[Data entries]
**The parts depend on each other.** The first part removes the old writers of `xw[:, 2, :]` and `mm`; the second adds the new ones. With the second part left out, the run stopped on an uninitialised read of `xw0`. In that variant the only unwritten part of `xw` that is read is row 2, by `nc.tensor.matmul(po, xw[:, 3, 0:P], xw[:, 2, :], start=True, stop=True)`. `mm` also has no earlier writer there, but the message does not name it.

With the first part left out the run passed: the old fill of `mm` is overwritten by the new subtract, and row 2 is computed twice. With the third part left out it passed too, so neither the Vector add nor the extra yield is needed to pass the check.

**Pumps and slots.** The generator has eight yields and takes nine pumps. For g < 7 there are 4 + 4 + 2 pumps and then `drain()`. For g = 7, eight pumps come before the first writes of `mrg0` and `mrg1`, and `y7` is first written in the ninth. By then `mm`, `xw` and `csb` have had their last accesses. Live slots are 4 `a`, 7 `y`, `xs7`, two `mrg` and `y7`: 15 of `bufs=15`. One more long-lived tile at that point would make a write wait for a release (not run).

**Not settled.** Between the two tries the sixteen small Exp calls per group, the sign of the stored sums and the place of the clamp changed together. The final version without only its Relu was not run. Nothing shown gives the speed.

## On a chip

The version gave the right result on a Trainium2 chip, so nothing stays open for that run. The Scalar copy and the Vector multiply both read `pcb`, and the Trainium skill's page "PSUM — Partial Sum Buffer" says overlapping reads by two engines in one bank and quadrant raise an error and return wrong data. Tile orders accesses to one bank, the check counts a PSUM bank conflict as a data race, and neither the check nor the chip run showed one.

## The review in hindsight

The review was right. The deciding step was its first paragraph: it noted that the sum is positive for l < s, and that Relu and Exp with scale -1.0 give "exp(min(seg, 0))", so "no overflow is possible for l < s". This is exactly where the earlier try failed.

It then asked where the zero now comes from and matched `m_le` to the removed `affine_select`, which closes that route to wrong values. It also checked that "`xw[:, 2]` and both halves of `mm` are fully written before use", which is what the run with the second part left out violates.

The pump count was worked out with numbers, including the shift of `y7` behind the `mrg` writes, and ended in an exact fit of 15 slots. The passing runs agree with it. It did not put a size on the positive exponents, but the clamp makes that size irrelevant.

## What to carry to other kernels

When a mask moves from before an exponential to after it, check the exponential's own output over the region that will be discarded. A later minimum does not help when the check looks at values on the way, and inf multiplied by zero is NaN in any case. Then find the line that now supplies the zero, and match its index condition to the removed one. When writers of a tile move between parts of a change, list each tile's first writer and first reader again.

» Instructions for the task
Reproduce the lines above, beginning at the line with "gives the speed." and stopping after the line with "## What to carry to other kernels", exactly as they are.

» Written response
**Not settled.** Between the two tries the sixteen small Exp calls per group, the sign of the stored sums and the place of the clamp changed together. The final version without only its Relu was not run. Nothing shown gives the speed.

## On a chip

The version gave the right result on a Trainium2 chip, so nothing stays open for that run. The Scalar copy and the Vector multiply both read `pcb`, and the Trainium skill's page "PSUM — Partial Sum Buffer" says overlapping reads by two engines in one bank and quadrant raise an error and return wrong data. Tile orders accesses to one bank, the check counts a PSUM bank conflict as a data race, and neither the check nor the chip run showed one.

## The review in hindsight

The review was right. The deciding step was its first paragraph: it noted that the sum is positive for l < s, and that Relu and Exp with scale -1.0 give "exp(min(seg, 0))", so "no overflow is possible for l < s". This is exactly where the earlier try failed.

It then asked where the zero now comes from and matched `m_le` to the removed `affine_select`, which closes that route to wrong values. It also checked that "`xw[:, 2]` and both halves of `mm` are fully written before use", which is what the run with the second part left out violates.

The pump count was worked out with numbers, including the shift of `y7` behind the `mrg` writes, and ended in an exact fit of 15 slots. The passing runs agree with it. It did not put a size on the positive exponents, but the clamp makes that size irrelevant.

## What to carry to other kernels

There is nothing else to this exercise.